DIRECTIONS FOR THIS TASK: Set down the data that follows again, exactly as written.

INPUT DATA:
★ ★ ★
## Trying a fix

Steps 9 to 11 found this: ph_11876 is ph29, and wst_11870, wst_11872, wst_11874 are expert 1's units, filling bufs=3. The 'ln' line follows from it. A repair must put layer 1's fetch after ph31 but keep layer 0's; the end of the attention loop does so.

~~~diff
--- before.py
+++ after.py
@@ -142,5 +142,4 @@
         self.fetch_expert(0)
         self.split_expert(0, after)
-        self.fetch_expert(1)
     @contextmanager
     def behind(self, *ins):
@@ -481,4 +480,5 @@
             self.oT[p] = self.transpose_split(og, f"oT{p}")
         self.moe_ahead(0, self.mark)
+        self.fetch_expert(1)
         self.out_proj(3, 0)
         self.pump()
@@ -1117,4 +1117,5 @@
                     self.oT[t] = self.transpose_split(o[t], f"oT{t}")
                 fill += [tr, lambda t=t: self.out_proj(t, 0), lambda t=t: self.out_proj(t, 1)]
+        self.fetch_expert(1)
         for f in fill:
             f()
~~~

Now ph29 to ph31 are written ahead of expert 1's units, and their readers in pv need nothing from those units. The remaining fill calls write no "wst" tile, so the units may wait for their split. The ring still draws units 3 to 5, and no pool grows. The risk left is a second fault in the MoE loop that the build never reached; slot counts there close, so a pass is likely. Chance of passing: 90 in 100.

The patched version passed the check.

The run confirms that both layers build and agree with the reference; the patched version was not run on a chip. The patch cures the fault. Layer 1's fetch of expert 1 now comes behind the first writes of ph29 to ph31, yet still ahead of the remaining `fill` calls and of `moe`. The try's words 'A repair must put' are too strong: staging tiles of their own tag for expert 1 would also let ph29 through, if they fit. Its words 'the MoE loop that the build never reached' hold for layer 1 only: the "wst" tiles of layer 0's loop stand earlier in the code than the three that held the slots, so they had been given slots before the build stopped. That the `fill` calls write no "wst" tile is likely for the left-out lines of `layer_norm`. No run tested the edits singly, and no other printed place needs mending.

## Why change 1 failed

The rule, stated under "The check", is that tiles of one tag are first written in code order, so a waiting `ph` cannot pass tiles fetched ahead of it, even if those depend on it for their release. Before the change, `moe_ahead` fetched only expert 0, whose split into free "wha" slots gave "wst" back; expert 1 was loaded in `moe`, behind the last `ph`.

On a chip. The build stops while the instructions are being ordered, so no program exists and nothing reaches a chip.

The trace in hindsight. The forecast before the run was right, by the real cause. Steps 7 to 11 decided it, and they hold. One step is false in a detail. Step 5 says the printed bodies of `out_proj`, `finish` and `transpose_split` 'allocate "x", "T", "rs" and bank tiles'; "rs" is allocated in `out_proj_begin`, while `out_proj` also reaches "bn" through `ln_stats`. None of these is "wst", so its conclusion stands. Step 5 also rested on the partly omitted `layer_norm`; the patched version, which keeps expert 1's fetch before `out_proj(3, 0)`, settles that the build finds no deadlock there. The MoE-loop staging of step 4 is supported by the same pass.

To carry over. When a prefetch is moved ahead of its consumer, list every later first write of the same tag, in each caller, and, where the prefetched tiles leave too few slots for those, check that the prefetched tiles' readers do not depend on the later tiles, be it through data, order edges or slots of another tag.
★ ★ ★
ANSWER AREA:
## Trying a fix

Steps 9 to 11 found this: ph_11876 is ph29, and wst_11870, wst_11872, wst_11874 are expert 1's units, filling bufs=3. The 'ln' line follows from it. A repair must put layer 1's fetch after ph31 but keep layer 0's; the end of the attention loop does so.

~~~diff
--- before.py
+++ after.py
@@ -142,5 +142,4 @@
         self.fetch_expert(0)
         self.split_expert(0, after)
-        self.fetch_expert(1)
     @contextmanager
     def behind(self, *ins):
@@ -481,4 +480,5 @@
             self.oT[p] = self.transpose_split(og, f"oT{p}")
         self.moe_ahead(0, self.mark)
+        self.fetch_expert(1)
         self.out_proj(3, 0)
         self.pump()
@@ -1117,4 +1117,5 @@
                     self.oT[t] = self.transpose_split(o[t], f"oT{t}")
                 fill += [tr, lambda t=t: self.out_proj(t, 0), lambda t=t: self.out_proj(t, 1)]
+        self.fetch_expert(1)
         for f in fill:
             f()
~~~

Now ph29 to ph31 are written ahead of expert 1's units, and their readers in pv need nothing from those units. The remaining fill calls write no "wst" tile, so the units may wait for their split. The ring still draws units 3 to 5, and no pool grows. The risk left is a second fault in the MoE loop that the build never reached; slot counts there close, so a pass is likely. Chance of passing: 90 in 100.

The patched version passed the check.

The run confirms that both layers build and agree with the reference; the patched version was not run on a chip. The patch cures the fault. Layer 1's fetch of expert 1 now comes behind the first writes of ph29 to ph31, yet still ahead of the remaining `fill` calls and of `moe`. The try's words 'A repair must put' are too strong: staging tiles of their own tag for expert 1 would also let ph29 through, if they fit. Its words 'the MoE loop that the build never reached' hold for layer 1 only: the "wst" tiles of layer 0's loop stand earlier in the code than the three that held the slots, so they had been given slots before the build stopped. That the `fill` calls write no "wst" tile is likely for the left-out lines of `layer_norm`. No run tested the edits singly, and no other printed place needs mending.

## Why change 1 failed

The rule, stated under "The check", is that tiles of one tag are first written in code order, so a waiting `ph` cannot pass tiles fetched ahead of it, even if those depend on it for their release. Before the change, `moe_ahead` fetched only expert 0, whose split into free "wha" slots gave "wst" back; expert 1 was loaded in `moe`, behind the last `ph`.

On a chip. The build stops while the instructions are being ordered, so no program exists and nothing reaches a chip.

The trace in hindsight. The forecast before the run was right, by the real cause. Steps 7 to 11 decided it, and they hold. One step is false in a detail. Step 5 says the printed bodies of `out_proj`, `finish` and `transpose_split` 'allocate "x", "T", "rs" and bank tiles'; "rs" is allocated in `out_proj_begin`, while `out_proj` also reaches "bn" through `ln_stats`. None of these is "wst", so its conclusion stands. Step 5 also rested on the partly omitted `layer_norm`; the patched version, which keeps expert 1's fetch before `out_proj(3, 0)`, settles that the build finds no deadlock there. The MoE-loop staging of step 4 is supported by the same pass.

To carry over. When a prefetch is moved ahead of its consumer, list every later first write of the same tag, in each caller, and, where the prefetched tiles leave too few slots for those, check that the prefetched tiles' readers do not depend on the later tiles, be it through data, order edges or slots of another tag.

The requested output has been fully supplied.